■ EXERCISE
Write out each line of the entries below that holds the word "start".

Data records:

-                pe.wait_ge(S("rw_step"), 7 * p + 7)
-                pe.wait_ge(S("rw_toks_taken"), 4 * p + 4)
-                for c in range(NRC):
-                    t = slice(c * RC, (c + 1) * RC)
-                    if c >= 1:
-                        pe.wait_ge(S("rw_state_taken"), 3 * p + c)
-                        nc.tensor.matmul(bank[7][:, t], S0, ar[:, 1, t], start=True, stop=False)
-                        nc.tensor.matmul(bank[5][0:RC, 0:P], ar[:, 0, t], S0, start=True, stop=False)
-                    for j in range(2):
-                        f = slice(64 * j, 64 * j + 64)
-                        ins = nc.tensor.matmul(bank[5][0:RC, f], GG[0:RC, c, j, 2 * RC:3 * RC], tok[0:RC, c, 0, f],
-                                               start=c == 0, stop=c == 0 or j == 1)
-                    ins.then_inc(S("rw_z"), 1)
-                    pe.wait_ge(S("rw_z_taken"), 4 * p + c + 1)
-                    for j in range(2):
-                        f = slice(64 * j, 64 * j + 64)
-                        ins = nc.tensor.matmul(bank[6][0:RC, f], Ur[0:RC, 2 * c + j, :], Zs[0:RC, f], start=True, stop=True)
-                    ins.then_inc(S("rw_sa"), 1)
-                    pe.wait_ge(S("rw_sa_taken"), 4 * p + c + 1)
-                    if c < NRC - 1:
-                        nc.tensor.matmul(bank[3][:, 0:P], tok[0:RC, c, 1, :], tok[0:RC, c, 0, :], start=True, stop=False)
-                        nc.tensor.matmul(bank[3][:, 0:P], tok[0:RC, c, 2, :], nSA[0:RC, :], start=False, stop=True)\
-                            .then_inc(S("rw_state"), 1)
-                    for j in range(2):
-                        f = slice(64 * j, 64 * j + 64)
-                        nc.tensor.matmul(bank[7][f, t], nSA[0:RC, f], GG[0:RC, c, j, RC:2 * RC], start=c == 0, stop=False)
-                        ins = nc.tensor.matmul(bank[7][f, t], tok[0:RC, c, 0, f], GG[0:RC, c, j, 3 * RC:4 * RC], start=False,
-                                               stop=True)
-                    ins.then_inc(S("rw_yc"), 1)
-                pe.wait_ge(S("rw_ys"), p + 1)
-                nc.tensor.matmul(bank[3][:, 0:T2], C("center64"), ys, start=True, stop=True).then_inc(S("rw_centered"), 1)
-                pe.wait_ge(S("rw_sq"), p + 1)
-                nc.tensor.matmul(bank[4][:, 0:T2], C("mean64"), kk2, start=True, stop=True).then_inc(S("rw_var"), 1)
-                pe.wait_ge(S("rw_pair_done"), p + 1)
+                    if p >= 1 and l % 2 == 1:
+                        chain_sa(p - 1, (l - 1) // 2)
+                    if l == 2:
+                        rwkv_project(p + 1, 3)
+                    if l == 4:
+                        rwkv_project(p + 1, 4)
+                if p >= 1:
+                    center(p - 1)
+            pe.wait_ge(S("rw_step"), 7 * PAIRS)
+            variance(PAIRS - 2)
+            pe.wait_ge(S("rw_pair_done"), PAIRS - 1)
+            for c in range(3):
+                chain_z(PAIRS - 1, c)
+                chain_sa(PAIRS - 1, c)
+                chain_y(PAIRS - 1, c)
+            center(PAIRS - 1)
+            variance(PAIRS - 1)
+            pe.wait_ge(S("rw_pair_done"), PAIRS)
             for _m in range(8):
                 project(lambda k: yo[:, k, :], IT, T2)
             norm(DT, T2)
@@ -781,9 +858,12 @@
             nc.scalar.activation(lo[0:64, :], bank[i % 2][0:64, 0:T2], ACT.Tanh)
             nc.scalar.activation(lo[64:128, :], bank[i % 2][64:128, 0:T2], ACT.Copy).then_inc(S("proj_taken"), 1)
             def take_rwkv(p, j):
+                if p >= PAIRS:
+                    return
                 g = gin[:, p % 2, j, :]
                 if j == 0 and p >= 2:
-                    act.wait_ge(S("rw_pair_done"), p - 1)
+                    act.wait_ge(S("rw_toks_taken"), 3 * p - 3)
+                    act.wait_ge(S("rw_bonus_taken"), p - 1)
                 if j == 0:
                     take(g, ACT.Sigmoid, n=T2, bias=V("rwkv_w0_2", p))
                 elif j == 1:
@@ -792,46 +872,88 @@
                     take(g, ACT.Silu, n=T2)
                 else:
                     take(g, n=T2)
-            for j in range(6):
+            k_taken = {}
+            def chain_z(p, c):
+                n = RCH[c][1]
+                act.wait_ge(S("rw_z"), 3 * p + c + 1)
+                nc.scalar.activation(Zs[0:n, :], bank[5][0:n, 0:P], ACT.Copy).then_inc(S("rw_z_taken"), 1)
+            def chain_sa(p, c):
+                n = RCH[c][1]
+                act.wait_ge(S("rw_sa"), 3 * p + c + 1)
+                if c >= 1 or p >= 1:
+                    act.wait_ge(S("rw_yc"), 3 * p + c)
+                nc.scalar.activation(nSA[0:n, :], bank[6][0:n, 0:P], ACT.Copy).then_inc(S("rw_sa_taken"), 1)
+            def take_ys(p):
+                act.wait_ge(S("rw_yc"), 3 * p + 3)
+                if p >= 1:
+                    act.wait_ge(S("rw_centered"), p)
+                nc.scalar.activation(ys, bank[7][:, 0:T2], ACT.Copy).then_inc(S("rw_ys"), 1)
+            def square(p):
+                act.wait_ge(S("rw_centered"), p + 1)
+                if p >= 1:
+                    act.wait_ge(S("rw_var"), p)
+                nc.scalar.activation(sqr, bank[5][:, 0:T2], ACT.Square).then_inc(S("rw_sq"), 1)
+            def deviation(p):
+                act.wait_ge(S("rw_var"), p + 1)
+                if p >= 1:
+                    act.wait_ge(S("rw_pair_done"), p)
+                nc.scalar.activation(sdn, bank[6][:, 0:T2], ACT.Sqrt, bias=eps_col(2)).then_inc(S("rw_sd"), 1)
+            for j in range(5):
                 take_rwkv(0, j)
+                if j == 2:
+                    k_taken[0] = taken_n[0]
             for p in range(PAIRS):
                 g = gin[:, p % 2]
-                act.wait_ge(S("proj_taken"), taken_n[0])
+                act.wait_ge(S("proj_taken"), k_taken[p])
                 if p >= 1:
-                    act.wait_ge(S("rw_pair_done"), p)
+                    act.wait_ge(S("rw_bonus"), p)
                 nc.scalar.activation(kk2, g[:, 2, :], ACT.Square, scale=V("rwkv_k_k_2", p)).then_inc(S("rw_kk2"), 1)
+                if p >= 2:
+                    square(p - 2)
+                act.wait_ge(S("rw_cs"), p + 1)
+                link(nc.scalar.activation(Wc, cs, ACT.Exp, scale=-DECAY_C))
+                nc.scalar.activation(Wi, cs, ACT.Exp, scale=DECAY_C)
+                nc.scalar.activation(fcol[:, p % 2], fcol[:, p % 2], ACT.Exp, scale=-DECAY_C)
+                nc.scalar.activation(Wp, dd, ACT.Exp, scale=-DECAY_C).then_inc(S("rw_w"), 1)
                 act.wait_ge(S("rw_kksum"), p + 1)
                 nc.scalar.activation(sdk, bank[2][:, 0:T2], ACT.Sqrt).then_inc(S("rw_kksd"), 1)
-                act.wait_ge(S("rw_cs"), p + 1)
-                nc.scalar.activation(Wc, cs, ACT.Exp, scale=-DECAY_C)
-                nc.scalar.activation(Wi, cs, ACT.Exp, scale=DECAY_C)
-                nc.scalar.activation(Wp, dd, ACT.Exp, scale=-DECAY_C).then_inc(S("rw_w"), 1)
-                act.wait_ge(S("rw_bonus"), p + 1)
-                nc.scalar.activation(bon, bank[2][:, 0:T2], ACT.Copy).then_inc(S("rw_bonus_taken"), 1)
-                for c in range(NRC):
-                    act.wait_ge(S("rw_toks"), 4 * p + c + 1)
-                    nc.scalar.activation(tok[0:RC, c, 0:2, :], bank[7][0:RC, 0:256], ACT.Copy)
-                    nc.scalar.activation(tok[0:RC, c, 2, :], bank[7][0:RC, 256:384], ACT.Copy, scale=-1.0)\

■ RESULT OF THE EXERCISE
-                        nc.tensor.matmul(bank[7][:, t], S0, ar[:, 1, t], start=True, stop=False)
-                        nc.tensor.matmul(bank[5][0:RC, 0:P], ar[:, 0, t], S0, start=True, stop=False)
-                                               start=c == 0, stop=c == 0 or j == 1)
-                        ins = nc.tensor.matmul(bank[6][0:RC, f], Ur[0:RC, 2 * c + j, :], Zs[0:RC, f], start=True, stop=True)
-                        nc.tensor.matmul(bank[3][:, 0:P], tok[0:RC, c, 1, :], tok[0:RC, c, 0, :], start=True, stop=False)
-                        nc.tensor.matmul(bank[3][:, 0:P], tok[0:RC, c, 2, :], nSA[0:RC, :], start=False, stop=True)\
-                        nc.tensor.matmul(bank[7][f, t], nSA[0:RC, f], GG[0:RC, c, j, RC:2 * RC], start=c == 0, stop=False)
-                        ins = nc.tensor.matmul(bank[7][f, t], tok[0:RC, c, 0, f], GG[0:RC, c, j, 3 * RC:4 * RC], start=False,
-                nc.tensor.matmul(bank[3][:, 0:T2], C("center64"), ys, start=True, stop=True).then_inc(S("rw_centered"), 1)
-                nc.tensor.matmul(bank[4][:, 0:T2], C("mean64"), kk2, start=True, stop=True).then_inc(S("rw_var"), 1)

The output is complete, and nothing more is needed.